Which lines of the listing below contain the word "that"? Return them.

_____

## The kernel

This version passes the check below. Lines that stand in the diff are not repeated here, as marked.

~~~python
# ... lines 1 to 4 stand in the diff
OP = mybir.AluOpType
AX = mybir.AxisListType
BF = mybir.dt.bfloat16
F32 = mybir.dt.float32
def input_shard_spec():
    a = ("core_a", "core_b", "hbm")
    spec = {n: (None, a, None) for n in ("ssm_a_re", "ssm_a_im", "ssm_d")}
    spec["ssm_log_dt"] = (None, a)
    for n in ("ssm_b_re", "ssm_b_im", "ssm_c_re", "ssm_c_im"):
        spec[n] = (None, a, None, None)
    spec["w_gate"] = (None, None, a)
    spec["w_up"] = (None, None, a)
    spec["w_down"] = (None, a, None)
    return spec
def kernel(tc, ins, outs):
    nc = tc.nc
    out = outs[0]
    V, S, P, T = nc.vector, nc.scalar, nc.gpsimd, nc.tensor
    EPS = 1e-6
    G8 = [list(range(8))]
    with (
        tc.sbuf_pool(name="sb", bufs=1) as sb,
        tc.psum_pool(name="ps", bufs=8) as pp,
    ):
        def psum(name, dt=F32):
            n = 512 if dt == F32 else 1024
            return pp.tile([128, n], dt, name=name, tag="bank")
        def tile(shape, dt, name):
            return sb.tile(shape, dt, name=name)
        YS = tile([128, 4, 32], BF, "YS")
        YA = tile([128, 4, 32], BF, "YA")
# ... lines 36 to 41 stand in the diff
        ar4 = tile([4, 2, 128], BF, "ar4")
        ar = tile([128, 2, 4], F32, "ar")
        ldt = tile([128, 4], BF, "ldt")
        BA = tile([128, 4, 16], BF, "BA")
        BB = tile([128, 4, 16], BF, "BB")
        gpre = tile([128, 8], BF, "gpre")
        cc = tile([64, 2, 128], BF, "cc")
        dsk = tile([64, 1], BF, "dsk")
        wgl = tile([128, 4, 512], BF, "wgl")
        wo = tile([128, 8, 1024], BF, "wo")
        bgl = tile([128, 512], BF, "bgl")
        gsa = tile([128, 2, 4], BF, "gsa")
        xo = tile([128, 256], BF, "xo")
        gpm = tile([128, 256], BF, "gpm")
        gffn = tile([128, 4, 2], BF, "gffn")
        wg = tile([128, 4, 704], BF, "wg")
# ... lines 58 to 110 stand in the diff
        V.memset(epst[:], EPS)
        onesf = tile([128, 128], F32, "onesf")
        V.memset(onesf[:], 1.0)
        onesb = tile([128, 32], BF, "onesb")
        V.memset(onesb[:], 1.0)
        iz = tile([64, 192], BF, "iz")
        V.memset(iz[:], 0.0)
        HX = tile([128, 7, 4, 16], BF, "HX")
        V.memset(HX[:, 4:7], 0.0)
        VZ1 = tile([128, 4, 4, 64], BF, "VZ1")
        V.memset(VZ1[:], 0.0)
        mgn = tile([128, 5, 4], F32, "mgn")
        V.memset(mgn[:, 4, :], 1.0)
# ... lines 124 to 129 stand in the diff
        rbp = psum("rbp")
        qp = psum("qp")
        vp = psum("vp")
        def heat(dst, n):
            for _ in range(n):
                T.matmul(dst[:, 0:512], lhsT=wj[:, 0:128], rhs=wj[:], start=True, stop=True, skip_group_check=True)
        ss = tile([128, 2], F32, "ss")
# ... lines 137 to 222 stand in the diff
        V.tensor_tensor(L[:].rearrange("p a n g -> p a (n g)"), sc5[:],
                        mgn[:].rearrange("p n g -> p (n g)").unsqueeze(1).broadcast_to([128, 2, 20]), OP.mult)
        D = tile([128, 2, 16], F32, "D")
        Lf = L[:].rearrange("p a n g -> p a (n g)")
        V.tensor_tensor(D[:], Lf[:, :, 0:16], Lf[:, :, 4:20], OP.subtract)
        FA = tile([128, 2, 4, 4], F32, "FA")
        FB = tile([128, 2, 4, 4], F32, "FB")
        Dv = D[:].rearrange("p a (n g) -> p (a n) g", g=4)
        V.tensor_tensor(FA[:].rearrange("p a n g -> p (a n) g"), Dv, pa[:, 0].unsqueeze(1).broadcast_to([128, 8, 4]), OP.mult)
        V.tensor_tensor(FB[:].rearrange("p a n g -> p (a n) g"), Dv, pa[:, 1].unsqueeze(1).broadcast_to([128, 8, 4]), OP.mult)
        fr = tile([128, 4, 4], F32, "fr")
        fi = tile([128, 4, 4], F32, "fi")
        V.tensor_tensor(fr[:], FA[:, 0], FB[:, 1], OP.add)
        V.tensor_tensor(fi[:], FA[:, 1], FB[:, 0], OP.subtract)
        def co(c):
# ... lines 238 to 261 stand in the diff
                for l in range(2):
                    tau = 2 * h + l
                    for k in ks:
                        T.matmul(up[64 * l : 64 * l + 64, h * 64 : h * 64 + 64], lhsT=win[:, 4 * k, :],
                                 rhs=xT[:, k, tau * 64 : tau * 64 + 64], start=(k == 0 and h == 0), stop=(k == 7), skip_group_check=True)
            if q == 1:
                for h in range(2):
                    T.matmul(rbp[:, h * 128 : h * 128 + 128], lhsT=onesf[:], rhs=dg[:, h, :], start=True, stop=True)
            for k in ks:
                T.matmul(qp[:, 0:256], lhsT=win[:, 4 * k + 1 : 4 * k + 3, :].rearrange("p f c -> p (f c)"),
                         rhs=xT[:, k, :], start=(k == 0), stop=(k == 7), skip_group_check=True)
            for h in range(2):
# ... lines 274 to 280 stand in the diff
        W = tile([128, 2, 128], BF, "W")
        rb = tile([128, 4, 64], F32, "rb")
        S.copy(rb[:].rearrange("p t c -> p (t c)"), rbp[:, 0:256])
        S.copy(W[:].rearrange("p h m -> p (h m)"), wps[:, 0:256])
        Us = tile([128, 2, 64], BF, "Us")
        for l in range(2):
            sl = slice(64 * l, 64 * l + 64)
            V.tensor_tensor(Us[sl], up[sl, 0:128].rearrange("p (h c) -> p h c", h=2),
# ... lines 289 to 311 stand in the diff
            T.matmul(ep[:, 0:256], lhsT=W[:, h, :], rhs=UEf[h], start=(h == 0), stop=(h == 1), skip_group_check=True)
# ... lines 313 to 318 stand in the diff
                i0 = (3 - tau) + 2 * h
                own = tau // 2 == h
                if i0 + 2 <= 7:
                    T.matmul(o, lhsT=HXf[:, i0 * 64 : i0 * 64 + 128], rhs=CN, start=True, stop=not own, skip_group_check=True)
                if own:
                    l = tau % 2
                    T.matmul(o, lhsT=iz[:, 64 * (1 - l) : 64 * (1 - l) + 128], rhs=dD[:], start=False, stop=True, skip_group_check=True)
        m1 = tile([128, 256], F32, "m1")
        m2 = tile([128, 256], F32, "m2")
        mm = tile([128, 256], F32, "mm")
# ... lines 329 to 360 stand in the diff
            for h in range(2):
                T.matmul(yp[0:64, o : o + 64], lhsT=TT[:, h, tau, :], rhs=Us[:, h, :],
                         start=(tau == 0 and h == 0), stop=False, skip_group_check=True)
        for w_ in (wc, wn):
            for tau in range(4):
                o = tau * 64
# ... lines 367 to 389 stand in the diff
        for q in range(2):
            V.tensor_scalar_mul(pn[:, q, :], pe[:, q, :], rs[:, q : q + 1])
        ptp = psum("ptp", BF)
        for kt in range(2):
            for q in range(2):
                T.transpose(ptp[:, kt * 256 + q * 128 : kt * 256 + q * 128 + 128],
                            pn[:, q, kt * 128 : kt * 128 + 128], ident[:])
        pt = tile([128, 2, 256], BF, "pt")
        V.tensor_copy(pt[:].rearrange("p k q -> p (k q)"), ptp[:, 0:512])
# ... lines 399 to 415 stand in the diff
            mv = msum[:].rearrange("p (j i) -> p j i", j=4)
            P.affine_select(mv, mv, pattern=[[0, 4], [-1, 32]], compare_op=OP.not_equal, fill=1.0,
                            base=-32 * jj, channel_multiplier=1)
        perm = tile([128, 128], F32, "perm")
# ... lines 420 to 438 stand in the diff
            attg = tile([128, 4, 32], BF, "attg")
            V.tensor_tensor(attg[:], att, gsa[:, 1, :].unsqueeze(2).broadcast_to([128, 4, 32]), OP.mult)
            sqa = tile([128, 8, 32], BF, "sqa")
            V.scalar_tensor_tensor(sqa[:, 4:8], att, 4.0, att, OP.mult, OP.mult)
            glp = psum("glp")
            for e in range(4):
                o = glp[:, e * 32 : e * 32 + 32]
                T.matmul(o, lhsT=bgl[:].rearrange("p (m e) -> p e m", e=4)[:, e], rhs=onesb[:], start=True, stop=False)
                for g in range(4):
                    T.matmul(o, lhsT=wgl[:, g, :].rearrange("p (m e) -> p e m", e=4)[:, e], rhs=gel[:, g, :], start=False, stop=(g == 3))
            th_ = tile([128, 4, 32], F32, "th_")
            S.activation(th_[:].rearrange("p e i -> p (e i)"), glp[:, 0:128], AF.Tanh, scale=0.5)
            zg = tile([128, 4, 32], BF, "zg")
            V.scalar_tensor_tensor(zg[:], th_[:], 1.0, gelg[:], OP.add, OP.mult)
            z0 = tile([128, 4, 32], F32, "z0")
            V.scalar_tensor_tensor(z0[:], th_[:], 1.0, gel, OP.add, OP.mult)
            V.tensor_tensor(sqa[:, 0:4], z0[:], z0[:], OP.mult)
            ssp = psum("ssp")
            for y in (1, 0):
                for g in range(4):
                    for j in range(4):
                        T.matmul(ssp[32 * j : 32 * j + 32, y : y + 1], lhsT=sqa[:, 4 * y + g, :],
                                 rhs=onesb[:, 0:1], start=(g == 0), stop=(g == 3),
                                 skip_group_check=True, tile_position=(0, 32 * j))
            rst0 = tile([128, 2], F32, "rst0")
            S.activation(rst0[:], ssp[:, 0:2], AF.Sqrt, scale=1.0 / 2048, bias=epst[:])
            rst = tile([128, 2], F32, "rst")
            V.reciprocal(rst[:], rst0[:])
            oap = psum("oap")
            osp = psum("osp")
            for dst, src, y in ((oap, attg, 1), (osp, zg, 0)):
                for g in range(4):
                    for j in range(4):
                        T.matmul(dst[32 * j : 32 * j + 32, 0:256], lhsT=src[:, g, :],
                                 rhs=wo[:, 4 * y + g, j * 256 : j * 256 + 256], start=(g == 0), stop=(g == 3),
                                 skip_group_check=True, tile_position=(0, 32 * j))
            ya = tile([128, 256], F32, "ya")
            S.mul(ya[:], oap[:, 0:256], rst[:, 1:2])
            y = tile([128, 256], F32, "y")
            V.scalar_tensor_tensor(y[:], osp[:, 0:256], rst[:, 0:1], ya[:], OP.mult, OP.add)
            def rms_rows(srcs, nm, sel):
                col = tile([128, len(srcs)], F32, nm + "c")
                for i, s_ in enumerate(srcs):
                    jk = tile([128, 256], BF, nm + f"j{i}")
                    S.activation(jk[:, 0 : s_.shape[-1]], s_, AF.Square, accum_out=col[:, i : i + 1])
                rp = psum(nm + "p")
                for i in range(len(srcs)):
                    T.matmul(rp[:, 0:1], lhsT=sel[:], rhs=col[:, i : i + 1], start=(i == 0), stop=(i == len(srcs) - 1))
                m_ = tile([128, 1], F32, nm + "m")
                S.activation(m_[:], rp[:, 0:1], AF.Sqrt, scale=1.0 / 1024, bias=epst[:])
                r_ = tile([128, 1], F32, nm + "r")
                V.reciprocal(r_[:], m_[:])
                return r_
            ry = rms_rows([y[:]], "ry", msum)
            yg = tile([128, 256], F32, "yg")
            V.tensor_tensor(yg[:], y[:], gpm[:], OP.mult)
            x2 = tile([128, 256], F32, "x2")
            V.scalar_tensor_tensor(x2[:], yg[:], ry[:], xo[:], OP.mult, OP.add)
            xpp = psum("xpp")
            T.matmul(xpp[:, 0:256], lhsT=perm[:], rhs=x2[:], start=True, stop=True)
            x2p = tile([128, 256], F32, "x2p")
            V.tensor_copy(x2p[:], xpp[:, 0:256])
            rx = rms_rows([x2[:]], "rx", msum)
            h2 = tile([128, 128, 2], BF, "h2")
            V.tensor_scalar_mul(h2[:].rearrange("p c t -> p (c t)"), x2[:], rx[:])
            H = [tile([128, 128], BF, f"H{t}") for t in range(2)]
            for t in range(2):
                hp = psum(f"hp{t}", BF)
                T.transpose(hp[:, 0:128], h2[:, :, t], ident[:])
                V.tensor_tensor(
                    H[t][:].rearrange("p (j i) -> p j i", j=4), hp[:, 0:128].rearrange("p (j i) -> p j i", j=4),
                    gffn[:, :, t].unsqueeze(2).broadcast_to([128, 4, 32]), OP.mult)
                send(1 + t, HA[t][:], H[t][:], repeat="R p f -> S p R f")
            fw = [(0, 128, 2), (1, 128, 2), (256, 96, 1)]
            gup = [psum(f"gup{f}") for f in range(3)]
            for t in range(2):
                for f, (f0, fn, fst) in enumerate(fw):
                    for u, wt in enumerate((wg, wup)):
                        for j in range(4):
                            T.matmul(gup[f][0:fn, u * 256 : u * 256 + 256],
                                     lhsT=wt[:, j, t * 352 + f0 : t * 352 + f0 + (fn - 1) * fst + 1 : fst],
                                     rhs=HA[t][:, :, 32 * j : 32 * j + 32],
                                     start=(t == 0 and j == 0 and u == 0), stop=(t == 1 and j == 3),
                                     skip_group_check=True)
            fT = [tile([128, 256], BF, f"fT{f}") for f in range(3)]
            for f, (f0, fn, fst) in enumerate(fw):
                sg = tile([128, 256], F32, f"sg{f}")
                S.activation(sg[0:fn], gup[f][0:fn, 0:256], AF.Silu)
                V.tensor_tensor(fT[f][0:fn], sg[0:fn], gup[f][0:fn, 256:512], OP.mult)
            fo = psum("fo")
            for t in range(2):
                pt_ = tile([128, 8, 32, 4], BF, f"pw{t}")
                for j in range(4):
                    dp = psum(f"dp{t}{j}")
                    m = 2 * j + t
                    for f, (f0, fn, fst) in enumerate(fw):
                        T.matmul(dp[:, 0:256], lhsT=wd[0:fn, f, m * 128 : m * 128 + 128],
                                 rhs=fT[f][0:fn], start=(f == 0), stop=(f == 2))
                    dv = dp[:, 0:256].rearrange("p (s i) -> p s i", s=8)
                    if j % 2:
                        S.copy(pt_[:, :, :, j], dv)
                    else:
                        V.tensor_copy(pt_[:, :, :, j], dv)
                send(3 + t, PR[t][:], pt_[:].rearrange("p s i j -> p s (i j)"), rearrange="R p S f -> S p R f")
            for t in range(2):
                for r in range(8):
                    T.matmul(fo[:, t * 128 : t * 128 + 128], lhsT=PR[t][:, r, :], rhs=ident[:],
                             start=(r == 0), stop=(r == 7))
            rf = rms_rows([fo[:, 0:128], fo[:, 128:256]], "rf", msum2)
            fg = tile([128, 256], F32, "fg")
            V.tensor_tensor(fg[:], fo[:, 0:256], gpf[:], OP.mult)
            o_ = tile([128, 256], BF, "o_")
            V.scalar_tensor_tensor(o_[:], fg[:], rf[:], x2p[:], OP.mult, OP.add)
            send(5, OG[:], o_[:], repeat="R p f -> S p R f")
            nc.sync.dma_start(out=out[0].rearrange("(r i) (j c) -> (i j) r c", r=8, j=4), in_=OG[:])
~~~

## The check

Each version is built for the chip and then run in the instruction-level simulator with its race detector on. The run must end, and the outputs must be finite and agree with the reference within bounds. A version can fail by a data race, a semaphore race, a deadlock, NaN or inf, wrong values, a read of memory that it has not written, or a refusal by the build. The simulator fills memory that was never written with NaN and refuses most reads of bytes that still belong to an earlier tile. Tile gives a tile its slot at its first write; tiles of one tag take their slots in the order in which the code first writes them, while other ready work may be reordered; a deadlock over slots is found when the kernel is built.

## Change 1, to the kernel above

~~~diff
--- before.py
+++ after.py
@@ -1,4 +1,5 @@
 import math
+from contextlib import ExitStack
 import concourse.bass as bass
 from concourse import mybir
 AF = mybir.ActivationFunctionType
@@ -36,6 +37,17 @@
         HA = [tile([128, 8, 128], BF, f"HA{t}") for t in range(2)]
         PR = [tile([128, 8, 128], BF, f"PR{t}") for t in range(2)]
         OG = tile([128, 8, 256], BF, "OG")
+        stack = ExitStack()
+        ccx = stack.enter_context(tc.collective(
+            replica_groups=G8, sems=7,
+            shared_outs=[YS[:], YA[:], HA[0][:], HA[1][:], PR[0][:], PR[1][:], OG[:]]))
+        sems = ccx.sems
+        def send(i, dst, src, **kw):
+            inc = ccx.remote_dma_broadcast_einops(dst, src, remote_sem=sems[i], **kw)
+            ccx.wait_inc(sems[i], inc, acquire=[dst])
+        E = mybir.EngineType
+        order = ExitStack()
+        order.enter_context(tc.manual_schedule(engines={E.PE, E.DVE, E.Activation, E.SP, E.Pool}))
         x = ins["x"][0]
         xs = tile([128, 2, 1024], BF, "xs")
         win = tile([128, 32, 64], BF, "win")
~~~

_____

▶ **RESPONSE**:
This version passes the check below. Lines that stand in the diff are not repeated here, as marked.
Each version is built for the chip and then run in the instruction-level simulator with its race detector on. The run must end, and the outputs must be finite and agree with the reference within bounds. A version can fail by a data race, a semaphore race, a deadlock, NaN or inf, wrong values, a read of memory that it has not written, or a refusal by the build. The simulator fills memory that was never written with NaN and refuses most reads of bytes that still belong to an earlier tile. Tile gives a tile its slot at its first write; tiles of one tag take their slots in the order in which the code first writes them, while other ready work may be reordered; a deadlock over slots is found when the kernel is built.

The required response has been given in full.